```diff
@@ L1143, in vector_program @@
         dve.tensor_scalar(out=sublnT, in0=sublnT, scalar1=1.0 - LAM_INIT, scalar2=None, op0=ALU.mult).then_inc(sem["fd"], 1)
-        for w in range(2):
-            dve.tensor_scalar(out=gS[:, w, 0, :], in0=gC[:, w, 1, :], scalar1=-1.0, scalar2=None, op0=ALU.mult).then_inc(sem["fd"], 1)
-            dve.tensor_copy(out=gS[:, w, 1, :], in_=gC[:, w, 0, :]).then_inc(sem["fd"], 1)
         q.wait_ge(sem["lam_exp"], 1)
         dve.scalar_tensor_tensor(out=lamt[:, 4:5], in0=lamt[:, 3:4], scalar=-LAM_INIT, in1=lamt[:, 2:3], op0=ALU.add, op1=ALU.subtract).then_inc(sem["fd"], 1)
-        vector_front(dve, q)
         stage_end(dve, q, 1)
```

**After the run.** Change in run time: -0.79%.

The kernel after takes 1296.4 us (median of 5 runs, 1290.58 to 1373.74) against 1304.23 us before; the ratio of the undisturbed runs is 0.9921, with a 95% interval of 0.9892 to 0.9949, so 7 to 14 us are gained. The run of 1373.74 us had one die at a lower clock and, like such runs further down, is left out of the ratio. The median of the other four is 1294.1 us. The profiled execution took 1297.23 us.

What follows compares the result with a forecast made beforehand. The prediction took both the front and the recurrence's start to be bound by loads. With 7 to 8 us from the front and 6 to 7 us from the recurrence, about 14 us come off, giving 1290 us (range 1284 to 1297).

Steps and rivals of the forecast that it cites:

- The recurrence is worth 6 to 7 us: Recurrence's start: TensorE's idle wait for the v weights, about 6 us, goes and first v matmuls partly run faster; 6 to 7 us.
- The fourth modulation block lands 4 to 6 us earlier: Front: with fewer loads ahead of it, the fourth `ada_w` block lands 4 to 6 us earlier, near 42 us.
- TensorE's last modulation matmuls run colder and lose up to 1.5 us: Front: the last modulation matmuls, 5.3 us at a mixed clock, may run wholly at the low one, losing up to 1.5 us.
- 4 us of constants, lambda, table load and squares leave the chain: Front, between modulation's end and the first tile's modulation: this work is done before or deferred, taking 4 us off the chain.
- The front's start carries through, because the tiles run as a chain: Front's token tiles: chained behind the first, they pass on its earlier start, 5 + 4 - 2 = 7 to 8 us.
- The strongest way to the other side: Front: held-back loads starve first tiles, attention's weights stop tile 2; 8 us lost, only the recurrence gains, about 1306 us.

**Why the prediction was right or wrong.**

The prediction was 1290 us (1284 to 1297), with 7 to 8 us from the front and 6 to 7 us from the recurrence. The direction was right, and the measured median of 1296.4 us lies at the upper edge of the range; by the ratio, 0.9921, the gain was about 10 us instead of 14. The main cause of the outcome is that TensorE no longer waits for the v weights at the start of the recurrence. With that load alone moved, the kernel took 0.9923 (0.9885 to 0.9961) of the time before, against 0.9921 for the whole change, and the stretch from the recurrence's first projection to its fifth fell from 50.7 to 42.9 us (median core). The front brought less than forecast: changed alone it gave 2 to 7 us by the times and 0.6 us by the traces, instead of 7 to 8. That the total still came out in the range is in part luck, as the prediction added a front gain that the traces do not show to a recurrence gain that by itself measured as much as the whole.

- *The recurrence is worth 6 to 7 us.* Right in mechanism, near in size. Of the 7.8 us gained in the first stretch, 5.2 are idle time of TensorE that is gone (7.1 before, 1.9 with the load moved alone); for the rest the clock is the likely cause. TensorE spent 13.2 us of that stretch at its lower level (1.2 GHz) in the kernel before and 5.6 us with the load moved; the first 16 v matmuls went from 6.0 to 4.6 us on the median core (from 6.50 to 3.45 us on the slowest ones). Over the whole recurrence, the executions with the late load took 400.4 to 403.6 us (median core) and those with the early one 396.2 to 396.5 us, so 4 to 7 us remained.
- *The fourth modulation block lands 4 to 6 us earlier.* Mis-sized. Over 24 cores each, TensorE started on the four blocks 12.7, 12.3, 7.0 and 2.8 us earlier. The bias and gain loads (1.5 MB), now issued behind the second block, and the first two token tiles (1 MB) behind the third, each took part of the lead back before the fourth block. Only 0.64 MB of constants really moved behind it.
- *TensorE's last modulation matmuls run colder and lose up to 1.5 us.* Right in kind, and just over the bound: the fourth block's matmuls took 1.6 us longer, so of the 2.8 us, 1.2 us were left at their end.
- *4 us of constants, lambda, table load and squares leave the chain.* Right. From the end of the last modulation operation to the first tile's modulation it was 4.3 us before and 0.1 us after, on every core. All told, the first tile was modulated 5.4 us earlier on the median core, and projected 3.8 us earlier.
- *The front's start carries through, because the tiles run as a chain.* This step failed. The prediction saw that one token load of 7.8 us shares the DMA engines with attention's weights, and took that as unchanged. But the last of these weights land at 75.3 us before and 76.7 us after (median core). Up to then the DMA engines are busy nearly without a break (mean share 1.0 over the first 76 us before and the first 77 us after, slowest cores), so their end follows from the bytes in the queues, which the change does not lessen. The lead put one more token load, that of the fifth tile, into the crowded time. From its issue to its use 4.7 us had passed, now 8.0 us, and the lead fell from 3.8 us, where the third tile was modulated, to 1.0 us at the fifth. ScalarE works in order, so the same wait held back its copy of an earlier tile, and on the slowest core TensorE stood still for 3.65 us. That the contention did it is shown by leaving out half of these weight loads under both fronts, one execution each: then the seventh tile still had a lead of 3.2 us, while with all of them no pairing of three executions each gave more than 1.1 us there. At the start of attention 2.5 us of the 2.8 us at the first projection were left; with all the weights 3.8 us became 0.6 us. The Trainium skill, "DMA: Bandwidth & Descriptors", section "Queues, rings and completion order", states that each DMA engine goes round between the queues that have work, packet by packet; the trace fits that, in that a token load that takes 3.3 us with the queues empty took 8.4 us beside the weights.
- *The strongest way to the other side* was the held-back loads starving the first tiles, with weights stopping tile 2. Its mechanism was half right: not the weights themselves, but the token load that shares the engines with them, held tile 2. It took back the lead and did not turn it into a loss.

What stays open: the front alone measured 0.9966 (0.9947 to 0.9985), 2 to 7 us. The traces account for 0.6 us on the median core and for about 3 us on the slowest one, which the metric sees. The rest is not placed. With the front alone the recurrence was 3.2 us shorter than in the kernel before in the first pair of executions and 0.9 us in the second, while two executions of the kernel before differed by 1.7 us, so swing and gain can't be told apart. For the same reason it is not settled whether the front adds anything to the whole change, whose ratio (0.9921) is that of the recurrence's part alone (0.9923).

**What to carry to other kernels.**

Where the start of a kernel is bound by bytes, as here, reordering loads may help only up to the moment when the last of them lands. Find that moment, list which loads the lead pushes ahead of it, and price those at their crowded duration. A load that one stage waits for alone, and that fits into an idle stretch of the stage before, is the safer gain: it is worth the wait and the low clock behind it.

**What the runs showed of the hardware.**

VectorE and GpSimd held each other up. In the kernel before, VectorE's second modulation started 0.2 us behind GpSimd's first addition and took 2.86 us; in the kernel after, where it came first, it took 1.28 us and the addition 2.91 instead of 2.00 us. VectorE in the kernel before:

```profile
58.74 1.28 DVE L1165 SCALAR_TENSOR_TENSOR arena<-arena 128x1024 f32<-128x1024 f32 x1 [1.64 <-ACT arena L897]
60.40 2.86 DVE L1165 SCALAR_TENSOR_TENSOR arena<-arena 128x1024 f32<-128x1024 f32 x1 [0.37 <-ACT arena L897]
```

_Problem_.
Please reproduce exactly the lines in the listing above from the one containing "right or wrong.**" through the one containing "The prediction was 1290", both included, and nothing more.

_Answer box_.
**Why the prediction was right or wrong.**

The prediction was 1290 us (1284 to 1297), with 7 to 8 us from the front and 6 to 7 us from the recurrence. The direction was right, and the measured median of 1296.4 us lies at the upper edge of the range; by the ratio, 0.9921, the gain was about 10 us instead of 14. The main cause of the outcome is that TensorE no longer waits for the v weights at the start of the recurrence. With that load alone moved, the kernel took 0.9923 (0.9885 to 0.9961) of the time before, against 0.9921 for the whole change, and the stretch from the recurrence's first projection to its fifth fell from 50.7 to 42.9 us (median core). The front brought less than forecast: changed alone it gave 2 to 7 us by the times and 0.6 us by the traces, instead of 7 to 8. That the total still came out in the range is in part luck, as the prediction added a front gain that the traces do not show to a recurrence gain that by itself measured as much as the whole.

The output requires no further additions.